----- RECORDS TO USE
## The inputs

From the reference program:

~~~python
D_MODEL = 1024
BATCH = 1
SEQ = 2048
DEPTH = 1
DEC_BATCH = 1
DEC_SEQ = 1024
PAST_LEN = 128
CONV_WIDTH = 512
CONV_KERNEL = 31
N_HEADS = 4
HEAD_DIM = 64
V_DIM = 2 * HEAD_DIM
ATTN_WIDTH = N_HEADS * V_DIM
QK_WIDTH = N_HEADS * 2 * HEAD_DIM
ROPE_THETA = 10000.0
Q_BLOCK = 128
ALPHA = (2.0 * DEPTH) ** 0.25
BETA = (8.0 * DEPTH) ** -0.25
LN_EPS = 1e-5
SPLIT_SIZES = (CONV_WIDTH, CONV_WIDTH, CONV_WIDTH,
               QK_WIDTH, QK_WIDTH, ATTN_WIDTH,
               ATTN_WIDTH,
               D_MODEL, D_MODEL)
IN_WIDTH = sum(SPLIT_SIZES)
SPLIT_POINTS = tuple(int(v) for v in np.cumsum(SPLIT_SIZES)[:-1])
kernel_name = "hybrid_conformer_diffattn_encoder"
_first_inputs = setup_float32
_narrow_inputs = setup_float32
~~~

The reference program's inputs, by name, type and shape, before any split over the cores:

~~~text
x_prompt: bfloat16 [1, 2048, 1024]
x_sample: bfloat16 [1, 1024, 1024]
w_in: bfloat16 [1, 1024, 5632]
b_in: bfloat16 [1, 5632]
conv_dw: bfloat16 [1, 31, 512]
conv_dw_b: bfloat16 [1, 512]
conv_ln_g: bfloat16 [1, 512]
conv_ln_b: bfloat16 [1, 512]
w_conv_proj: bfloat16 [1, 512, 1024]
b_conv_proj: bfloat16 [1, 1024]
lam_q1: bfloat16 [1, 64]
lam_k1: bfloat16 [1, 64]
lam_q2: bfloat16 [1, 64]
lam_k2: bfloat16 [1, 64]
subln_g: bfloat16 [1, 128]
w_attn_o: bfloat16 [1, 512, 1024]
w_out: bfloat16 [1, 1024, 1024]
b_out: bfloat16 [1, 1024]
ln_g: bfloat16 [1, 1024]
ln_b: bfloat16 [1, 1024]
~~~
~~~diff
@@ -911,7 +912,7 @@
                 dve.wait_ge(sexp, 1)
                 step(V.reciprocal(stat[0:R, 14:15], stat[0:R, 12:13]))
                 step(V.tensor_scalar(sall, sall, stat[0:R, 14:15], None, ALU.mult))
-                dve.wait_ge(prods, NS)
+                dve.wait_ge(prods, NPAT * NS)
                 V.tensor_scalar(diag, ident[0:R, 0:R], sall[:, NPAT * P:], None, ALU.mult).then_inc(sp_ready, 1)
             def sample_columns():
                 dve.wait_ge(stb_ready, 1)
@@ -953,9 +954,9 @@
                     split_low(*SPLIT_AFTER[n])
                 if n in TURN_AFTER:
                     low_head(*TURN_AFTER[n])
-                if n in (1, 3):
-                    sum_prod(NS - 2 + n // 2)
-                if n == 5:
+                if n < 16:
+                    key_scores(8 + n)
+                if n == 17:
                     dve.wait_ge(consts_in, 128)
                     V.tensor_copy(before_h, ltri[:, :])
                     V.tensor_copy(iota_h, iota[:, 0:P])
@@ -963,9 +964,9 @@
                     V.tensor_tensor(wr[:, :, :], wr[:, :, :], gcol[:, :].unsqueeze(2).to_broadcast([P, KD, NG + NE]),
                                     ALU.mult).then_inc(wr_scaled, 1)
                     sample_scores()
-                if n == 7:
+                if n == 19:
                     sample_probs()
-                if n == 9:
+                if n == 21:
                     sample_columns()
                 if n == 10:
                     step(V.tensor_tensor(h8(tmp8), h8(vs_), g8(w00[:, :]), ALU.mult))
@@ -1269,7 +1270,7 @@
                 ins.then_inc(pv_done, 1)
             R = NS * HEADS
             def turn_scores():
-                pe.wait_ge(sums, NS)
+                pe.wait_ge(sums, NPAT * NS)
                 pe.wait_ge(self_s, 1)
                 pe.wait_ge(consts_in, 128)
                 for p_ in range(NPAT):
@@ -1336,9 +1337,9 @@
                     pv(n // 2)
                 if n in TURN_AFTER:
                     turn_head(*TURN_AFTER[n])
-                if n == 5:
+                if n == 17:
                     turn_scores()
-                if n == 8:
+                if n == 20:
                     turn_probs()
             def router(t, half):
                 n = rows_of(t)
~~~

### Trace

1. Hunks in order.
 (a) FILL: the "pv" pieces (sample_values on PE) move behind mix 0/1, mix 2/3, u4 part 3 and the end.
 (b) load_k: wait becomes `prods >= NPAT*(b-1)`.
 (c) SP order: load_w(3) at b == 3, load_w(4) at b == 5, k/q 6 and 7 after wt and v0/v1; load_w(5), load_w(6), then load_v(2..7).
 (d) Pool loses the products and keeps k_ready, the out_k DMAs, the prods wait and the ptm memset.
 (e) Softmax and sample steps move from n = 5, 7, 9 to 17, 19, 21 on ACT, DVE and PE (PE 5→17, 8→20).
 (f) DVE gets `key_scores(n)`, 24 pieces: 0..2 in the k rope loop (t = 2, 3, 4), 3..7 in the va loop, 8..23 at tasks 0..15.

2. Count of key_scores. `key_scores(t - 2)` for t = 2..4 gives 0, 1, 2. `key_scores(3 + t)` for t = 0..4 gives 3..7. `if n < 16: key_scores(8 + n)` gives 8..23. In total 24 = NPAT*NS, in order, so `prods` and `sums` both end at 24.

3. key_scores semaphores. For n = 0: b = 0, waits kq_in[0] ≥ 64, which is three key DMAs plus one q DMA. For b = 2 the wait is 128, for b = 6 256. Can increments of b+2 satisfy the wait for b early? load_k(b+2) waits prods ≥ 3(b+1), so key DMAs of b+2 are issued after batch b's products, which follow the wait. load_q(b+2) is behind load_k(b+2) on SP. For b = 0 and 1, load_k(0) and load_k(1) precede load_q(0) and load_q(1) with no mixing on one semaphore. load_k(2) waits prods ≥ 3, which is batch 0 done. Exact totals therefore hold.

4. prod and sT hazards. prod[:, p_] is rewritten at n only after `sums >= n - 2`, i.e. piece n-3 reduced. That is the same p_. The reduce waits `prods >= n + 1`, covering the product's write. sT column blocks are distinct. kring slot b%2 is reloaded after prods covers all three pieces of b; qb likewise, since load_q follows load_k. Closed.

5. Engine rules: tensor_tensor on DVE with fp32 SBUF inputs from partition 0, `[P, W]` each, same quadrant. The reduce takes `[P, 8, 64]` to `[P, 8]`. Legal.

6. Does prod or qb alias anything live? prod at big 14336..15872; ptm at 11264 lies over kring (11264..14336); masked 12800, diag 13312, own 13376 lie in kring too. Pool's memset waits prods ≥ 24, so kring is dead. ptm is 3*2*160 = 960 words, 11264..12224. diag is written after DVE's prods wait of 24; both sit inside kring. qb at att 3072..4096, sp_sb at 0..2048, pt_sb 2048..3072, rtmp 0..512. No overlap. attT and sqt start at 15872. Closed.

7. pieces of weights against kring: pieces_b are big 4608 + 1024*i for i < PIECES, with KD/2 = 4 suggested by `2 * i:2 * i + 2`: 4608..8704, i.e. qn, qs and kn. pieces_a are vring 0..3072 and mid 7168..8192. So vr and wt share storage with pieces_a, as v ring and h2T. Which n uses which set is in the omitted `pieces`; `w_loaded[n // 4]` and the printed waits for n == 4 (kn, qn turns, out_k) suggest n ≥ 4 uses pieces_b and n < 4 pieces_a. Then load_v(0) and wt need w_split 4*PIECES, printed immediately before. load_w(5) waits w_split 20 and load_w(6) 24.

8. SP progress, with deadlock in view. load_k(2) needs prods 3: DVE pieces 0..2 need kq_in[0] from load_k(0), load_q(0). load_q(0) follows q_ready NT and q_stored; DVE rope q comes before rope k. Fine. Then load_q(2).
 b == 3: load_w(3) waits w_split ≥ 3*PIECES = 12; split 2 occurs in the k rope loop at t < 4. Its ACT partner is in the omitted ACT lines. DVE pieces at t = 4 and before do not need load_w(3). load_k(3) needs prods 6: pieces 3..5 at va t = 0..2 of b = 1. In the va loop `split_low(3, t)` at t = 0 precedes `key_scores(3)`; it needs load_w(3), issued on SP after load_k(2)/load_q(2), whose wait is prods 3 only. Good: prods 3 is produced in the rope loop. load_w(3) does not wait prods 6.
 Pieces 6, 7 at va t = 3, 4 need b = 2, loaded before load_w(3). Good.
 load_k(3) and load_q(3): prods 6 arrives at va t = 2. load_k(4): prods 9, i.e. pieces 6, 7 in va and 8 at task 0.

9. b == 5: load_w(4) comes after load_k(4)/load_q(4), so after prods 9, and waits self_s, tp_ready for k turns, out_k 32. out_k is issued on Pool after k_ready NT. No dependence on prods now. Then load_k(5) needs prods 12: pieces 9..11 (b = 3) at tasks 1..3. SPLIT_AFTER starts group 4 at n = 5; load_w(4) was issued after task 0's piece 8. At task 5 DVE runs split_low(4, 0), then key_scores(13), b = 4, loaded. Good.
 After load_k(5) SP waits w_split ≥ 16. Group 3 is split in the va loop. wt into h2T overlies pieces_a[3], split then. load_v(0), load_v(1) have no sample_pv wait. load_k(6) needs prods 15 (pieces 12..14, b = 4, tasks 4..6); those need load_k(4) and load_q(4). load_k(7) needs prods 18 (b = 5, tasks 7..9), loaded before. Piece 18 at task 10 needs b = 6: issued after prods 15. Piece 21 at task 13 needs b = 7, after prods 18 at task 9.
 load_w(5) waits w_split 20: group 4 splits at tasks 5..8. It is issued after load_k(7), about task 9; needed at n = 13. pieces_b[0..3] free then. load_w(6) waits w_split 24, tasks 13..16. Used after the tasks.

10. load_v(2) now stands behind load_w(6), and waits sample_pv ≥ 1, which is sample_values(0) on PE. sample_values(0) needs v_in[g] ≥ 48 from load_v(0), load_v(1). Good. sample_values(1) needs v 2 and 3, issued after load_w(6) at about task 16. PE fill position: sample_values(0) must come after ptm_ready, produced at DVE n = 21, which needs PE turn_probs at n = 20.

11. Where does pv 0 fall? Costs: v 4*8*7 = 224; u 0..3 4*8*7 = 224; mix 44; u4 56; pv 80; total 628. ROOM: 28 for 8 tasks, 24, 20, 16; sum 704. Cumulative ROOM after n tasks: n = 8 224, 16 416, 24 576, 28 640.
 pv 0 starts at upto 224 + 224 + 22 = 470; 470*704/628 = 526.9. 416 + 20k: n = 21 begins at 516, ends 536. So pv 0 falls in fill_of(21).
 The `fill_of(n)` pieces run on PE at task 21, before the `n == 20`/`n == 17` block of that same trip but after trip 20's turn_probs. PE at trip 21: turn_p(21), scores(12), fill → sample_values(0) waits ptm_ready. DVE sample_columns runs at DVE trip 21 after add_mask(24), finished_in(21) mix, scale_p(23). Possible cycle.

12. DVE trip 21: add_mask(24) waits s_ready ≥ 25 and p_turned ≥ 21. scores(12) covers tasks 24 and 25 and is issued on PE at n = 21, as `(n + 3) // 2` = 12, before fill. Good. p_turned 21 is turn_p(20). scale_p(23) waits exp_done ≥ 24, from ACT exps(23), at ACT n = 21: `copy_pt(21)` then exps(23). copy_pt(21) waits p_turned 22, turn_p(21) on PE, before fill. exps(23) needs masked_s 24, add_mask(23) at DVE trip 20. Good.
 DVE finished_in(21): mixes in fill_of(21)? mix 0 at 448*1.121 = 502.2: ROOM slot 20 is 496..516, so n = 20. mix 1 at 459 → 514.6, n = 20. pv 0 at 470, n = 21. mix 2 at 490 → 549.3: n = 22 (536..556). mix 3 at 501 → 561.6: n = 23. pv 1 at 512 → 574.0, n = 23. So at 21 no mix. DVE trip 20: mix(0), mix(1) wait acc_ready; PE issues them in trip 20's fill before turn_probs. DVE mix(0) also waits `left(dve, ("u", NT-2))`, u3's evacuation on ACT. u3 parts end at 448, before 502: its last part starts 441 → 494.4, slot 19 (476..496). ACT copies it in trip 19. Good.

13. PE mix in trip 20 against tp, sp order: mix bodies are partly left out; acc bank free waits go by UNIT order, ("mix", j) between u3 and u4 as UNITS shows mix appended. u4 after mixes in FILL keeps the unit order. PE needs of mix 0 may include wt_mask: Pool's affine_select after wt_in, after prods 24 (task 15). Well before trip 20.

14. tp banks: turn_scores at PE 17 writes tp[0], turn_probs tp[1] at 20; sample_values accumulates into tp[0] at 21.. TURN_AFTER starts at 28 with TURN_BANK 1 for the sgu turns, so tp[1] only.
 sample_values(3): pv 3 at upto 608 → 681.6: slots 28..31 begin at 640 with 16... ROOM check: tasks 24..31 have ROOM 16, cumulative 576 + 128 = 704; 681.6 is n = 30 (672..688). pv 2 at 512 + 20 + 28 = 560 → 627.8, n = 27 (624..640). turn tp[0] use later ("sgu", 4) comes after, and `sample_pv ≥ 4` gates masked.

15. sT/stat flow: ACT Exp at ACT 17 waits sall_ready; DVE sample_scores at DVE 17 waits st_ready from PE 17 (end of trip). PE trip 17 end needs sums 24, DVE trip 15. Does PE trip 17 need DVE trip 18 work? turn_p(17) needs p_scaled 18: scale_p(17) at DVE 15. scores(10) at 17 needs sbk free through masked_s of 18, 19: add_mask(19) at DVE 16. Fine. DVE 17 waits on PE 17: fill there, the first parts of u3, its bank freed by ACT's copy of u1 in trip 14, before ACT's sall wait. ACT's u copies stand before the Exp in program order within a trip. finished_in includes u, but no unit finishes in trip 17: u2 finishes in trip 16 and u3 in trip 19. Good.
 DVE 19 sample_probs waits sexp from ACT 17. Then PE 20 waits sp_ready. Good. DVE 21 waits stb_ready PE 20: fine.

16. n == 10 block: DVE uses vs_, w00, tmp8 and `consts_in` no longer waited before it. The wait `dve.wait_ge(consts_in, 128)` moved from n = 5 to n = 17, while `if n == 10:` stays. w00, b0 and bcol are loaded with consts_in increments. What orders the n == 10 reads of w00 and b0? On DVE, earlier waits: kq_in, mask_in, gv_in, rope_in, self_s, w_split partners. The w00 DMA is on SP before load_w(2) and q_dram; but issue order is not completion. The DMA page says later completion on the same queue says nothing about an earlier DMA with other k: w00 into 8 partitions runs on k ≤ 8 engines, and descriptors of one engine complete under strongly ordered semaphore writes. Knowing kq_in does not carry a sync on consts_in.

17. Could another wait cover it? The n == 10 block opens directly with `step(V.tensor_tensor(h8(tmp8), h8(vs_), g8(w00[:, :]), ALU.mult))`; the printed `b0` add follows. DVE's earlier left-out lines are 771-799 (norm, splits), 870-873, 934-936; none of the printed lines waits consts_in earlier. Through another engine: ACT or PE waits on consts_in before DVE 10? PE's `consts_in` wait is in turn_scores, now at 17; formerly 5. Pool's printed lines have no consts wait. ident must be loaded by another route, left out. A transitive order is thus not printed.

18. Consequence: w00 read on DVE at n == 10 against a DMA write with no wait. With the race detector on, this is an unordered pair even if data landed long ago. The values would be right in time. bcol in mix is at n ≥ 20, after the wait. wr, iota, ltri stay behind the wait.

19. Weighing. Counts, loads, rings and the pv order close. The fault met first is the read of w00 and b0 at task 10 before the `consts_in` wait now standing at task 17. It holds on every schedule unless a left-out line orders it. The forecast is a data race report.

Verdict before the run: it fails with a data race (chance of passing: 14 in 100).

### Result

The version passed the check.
----------
Begin at the line that has "(f) DVE gets" in the entries above; stop after the line that has "5. Engine rules: tensor_tensor". Transcribe exactly those lines and no others.

▶ **ANSWER SPACE**:
 (f) DVE gets `key_scores(n)`, 24 pieces: 0..2 in the k rope loop (t = 2, 3, 4), 3..7 in the va loop, 8..23 at tasks 0..15.

2. Count of key_scores. `key_scores(t - 2)` for t = 2..4 gives 0, 1, 2. `key_scores(3 + t)` for t = 0..4 gives 3..7. `if n < 16: key_scores(8 + n)` gives 8..23. In total 24 = NPAT*NS, in order, so `prods` and `sums` both end at 24.

3. key_scores semaphores. For n = 0: b = 0, waits kq_in[0] ≥ 64, which is three key DMAs plus one q DMA. For b = 2 the wait is 128, for b = 6 256. Can increments of b+2 satisfy the wait for b early? load_k(b+2) waits prods ≥ 3(b+1), so key DMAs of b+2 are issued after batch b's products, which follow the wait. load_q(b+2) is behind load_k(b+2) on SP. For b = 0 and 1, load_k(0) and load_k(1) precede load_q(0) and load_q(1) with no mixing on one semaphore. load_k(2) waits prods ≥ 3, which is batch 0 done. Exact totals therefore hold.

4. prod and sT hazards. prod[:, p_] is rewritten at n only after `sums >= n - 2`, i.e. piece n-3 reduced. That is the same p_. The reduce waits `prods >= n + 1`, covering the product's write. sT column blocks are distinct. kring slot b%2 is reloaded after prods covers all three pieces of b; qb likewise, since load_q follows load_k. Closed.

5. Engine rules: tensor_tensor on DVE with fp32 SBUF inputs from partition 0, `[P, W]` each, same quadrant. The reduce takes `[P, 8, 64]` to `[P, 8]`. Legal.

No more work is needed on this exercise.